▶ [ABOUT THIS EXERCISE]
Lines from the entries below that hold "release" form the answer; copy all of them.
------ PROVIDED DATA
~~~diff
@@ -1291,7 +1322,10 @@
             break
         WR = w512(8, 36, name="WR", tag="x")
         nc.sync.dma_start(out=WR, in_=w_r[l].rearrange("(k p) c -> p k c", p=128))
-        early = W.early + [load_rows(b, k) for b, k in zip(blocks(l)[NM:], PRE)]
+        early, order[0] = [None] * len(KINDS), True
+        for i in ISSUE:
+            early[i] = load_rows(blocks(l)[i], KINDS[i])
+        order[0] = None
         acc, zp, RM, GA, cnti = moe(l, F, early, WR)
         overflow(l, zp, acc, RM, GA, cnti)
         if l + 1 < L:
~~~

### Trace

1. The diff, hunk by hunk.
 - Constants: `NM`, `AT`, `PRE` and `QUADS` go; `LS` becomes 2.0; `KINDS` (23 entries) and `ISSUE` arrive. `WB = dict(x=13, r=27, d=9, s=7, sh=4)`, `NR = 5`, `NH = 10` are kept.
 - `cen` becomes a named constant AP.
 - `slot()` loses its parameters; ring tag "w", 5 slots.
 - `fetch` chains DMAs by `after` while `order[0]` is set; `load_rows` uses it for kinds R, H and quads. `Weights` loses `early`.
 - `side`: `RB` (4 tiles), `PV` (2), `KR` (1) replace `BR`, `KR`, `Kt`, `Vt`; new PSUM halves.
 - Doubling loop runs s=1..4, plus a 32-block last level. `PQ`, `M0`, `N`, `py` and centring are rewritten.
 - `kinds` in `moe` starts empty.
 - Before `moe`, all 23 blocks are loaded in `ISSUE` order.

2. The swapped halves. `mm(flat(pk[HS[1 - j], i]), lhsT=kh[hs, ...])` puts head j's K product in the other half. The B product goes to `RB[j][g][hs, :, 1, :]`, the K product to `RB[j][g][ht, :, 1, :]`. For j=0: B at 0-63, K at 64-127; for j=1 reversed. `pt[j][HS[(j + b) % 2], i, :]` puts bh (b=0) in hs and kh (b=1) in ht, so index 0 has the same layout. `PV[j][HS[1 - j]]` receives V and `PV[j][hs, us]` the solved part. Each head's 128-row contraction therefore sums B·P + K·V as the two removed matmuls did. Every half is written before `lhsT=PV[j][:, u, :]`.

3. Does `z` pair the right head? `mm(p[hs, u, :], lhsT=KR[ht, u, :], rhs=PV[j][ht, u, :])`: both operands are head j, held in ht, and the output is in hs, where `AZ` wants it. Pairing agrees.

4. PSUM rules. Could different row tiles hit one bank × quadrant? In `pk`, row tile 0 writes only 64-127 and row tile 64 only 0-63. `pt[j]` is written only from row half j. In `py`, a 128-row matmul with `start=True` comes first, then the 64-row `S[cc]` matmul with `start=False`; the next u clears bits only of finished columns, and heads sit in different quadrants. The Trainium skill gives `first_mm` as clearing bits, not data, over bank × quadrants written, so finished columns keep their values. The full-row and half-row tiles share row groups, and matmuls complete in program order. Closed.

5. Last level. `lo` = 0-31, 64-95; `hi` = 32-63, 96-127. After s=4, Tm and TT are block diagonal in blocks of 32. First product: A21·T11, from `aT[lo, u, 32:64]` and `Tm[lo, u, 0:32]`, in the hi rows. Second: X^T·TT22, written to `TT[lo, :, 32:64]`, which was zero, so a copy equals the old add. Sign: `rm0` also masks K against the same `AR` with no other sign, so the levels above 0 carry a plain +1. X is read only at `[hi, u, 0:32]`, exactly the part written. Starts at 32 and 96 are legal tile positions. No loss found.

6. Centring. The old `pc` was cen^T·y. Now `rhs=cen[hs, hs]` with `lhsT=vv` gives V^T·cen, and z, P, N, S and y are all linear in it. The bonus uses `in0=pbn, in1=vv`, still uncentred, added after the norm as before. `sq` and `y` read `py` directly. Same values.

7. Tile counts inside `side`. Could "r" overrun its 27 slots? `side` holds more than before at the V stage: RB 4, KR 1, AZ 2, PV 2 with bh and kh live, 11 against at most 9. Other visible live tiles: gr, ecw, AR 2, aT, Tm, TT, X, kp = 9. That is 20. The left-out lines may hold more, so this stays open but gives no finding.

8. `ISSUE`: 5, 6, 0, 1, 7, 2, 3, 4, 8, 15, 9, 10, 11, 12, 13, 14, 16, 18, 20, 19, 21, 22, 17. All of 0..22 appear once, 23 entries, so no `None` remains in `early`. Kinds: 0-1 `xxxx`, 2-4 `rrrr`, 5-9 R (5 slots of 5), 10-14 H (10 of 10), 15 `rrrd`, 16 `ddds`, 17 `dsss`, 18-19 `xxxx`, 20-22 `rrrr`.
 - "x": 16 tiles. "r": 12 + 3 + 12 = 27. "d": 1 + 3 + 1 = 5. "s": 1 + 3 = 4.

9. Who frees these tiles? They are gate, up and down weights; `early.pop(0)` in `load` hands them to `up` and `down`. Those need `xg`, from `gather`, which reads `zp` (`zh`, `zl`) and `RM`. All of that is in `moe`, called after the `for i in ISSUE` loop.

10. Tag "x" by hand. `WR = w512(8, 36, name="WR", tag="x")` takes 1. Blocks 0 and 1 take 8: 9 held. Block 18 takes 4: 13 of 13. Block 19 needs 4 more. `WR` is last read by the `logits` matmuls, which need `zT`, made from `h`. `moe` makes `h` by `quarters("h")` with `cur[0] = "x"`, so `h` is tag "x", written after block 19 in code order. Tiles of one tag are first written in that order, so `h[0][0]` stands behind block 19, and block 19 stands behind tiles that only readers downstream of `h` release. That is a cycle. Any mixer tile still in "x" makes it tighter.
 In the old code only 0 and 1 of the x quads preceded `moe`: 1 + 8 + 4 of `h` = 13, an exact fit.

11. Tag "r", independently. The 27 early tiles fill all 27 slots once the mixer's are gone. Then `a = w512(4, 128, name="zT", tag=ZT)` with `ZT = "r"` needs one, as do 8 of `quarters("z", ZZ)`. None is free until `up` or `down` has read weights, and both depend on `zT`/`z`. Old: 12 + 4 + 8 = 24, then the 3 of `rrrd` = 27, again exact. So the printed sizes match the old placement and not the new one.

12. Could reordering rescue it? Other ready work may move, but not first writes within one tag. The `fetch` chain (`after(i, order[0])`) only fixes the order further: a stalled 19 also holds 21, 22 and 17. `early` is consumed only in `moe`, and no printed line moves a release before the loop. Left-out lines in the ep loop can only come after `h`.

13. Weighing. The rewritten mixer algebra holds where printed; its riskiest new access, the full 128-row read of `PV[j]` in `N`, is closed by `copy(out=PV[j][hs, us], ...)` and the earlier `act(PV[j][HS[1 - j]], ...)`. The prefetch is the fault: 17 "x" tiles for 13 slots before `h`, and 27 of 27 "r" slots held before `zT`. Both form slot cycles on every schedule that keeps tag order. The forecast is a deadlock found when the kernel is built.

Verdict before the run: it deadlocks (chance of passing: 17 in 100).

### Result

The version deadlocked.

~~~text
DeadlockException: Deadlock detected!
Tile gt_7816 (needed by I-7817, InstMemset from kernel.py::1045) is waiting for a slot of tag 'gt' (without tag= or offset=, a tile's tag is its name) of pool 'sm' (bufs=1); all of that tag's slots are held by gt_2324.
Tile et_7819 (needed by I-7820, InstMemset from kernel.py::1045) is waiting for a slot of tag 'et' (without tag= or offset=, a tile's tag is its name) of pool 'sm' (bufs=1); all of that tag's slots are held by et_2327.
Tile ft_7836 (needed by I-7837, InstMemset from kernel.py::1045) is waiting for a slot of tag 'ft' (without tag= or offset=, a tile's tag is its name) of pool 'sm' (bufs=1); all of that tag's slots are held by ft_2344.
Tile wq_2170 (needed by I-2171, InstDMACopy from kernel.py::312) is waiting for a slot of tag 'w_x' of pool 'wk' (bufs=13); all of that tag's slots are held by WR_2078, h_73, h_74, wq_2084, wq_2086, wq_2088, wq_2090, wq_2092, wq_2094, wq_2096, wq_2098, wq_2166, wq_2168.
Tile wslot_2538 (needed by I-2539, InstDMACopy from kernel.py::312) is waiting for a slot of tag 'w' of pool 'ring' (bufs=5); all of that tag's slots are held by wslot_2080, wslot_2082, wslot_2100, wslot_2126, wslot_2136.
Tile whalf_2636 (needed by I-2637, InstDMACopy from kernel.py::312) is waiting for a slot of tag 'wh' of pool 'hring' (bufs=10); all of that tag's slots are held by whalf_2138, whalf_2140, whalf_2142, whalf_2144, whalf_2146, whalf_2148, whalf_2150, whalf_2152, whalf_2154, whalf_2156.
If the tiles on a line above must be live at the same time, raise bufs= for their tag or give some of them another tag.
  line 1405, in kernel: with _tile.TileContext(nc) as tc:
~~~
------------
▶ [YOUR RESPONSE]
10. Tag "x" by hand. `WR = w512(8, 36, name="WR", tag="x")` takes 1. Blocks 0 and 1 take 8: 9 held. Block 18 takes 4: 13 of 13. Block 19 needs 4 more. `WR` is last read by the `logits` matmuls, which need `zT`, made from `h`. `moe` makes `h` by `quarters("h")` with `cur[0] = "x"`, so `h` is tag "x", written after block 19 in code order. Tiles of one tag are first written in that order, so `h[0][0]` stands behind block 19, and block 19 stands behind tiles that only readers downstream of `h` release. That is a cycle. Any mixer tile still in "x" makes it tighter.
12. Could reordering rescue it? Other ready work may move, but not first writes within one tag. The `fetch` chain (`after(i, order[0])`) only fixes the order further: a stalled 19 also holds 21, 22 and 17. `early` is consumed only in `moe`, and no printed line moves a release before the loop. Left-out lines in the ep loop can only come after `h`.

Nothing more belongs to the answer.